## Your instructions
From the entries that follow, reproduce exactly and only the lines from the line with "4. Can a half" to the line with "6. Router data.", endpoints included.

Items listed in a dataset:
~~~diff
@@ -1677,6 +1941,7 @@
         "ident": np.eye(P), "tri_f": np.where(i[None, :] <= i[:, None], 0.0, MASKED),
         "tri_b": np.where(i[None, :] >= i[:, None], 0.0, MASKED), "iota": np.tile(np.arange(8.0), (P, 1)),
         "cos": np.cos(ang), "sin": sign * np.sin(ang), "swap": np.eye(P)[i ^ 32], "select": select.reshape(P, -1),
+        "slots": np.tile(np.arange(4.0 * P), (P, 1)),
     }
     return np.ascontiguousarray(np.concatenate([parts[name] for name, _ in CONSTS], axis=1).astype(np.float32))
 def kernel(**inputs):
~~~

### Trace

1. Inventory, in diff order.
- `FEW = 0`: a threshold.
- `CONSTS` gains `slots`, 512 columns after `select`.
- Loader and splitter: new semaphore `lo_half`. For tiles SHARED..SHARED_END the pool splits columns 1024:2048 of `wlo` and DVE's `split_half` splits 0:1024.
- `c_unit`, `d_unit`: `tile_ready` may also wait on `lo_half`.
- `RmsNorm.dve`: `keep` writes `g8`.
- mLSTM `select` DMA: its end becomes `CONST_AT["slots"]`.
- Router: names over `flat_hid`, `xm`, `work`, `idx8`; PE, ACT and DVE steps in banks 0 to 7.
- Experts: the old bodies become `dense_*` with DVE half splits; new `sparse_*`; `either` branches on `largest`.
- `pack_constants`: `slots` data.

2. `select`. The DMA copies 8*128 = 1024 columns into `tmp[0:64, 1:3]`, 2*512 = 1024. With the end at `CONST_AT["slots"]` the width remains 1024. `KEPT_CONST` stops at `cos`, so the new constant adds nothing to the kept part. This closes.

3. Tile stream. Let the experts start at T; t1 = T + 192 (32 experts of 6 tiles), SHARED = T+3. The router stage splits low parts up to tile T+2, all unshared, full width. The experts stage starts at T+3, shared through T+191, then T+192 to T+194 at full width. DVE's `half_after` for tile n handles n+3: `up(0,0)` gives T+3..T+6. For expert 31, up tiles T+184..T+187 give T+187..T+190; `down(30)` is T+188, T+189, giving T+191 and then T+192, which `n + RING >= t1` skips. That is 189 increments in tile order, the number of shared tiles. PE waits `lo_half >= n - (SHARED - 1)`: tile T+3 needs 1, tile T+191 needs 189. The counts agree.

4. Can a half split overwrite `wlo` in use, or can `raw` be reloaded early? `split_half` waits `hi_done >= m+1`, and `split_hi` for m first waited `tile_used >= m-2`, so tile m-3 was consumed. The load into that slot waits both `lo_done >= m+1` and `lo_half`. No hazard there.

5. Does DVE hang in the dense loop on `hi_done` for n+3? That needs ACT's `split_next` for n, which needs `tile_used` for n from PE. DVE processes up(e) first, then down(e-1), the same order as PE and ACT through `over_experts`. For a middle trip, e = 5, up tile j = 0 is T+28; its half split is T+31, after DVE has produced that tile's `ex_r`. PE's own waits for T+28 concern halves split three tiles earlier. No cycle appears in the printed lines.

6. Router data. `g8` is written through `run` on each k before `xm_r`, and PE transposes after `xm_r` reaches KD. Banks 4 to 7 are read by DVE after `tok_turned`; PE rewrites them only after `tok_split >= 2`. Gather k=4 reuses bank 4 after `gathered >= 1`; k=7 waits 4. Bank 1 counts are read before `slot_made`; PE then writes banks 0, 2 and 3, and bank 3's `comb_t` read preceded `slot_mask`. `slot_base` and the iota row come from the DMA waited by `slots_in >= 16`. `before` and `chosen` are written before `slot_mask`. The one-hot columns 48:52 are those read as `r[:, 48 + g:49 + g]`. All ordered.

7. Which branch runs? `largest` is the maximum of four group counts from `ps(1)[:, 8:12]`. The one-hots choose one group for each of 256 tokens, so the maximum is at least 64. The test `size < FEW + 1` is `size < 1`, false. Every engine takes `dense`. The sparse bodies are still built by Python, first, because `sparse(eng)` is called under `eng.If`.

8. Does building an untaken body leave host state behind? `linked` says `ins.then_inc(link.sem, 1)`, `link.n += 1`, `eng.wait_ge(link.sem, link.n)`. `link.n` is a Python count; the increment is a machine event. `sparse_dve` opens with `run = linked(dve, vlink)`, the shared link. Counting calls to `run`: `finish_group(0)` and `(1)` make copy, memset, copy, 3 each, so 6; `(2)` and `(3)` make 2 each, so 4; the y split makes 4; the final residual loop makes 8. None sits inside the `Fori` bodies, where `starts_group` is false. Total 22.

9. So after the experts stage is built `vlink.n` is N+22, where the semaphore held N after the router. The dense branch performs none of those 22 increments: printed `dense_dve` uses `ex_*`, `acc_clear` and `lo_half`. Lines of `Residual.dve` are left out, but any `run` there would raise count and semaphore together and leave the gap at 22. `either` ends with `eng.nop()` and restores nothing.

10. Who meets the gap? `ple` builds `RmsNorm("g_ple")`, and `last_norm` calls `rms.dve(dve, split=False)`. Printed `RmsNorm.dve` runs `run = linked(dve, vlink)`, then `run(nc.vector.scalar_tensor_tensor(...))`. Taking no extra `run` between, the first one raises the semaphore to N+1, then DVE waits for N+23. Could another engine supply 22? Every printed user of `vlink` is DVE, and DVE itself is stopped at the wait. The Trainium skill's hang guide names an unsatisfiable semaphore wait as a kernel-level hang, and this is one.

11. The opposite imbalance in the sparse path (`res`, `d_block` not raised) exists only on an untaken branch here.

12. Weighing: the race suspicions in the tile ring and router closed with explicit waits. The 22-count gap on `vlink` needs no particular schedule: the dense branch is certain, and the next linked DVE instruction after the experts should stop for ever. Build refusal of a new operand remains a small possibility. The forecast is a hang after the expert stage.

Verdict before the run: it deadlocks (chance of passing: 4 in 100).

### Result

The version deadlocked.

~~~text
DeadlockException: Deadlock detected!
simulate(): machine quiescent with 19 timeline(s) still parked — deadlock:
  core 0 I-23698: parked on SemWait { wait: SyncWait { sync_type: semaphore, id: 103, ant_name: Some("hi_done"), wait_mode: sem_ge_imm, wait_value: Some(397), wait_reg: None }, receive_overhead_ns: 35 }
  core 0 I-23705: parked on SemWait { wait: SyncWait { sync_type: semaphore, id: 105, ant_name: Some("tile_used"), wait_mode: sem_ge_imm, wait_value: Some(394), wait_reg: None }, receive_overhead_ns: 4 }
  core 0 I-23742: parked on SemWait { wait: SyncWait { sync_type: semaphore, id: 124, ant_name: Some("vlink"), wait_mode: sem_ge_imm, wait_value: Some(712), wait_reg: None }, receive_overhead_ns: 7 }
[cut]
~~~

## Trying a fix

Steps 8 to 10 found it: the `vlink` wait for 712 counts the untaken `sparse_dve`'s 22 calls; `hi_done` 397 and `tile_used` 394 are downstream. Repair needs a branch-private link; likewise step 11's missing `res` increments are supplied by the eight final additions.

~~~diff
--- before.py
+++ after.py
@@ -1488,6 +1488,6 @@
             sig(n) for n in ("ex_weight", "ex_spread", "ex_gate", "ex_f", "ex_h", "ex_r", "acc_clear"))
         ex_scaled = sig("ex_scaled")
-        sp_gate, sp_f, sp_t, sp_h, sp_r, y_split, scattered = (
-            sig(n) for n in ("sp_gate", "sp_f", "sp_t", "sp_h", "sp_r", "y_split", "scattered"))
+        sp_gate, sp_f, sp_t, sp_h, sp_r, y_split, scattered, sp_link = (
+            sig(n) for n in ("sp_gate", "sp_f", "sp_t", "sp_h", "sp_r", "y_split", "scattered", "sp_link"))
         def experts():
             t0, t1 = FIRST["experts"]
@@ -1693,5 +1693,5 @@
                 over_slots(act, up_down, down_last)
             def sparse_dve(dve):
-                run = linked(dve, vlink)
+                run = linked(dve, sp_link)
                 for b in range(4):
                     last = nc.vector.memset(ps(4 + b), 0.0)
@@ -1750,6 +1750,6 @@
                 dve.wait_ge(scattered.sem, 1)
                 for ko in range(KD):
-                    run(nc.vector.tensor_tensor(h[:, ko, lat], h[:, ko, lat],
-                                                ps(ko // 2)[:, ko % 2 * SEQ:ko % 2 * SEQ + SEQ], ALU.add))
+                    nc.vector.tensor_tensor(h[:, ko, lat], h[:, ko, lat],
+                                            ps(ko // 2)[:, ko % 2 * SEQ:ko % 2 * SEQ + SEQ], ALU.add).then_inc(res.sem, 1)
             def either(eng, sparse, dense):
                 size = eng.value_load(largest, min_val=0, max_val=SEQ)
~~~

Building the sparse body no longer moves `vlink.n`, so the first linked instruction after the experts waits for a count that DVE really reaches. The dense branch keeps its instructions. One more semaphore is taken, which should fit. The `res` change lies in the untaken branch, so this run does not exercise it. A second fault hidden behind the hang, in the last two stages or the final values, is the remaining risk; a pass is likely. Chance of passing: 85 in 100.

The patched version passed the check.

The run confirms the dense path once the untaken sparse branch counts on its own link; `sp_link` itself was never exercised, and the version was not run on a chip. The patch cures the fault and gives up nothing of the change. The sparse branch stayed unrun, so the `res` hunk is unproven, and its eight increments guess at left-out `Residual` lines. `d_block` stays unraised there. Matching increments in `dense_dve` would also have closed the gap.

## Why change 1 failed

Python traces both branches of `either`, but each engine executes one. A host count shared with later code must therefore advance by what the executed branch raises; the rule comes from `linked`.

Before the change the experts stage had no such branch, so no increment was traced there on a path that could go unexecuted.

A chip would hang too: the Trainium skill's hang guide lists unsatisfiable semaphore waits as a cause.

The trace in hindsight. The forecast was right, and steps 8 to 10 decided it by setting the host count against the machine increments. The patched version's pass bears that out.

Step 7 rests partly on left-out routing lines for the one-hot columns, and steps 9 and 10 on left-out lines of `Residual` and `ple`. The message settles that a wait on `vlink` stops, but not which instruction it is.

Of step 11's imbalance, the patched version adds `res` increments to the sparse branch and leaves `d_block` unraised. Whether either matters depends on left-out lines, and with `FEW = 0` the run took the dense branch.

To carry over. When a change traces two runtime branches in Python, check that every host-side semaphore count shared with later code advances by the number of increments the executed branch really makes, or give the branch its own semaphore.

## Output of the task
4. Can a half split overwrite `wlo` in use, or can `raw` be reloaded early? `split_half` waits `hi_done >= m+1`, and `split_hi` for m first waited `tile_used >= m-2`, so tile m-3 was consumed. The load into that slot waits both `lo_done >= m+1` and `lo_half`. No hazard there.

5. Does DVE hang in the dense loop on `hi_done` for n+3? That needs ACT's `split_next` for n, which needs `tile_used` for n from PE. DVE processes up(e) first, then down(e-1), the same order as PE and ACT through `over_experts`. For a middle trip, e = 5, up tile j = 0 is T+28; its half split is T+31, after DVE has produced that tile's `ex_r`. PE's own waits for T+28 concern halves split three tiles earlier. No cycle appears in the printed lines.

6. Router data. `g8` is written through `run` on each k before `xm_r`, and PE transposes after `xm_r` reaches KD. Banks 4 to 7 are read by DVE after `tok_turned`; PE rewrites them only after `tok_split >= 2`. Gather k=4 reuses bank 4 after `gathered >= 1`; k=7 waits 4. Bank 1 counts are read before `slot_made`; PE then writes banks 0, 2 and 3, and bank 3's `comb_t` read preceded `slot_mask`. `slot_base` and the iota row come from the DMA waited by `slots_in >= 16`. `before` and `chosen` are written before `slot_mask`. The one-hot columns 48:52 are those read as `r[:, 48 + g:49 + g]`. All ordered.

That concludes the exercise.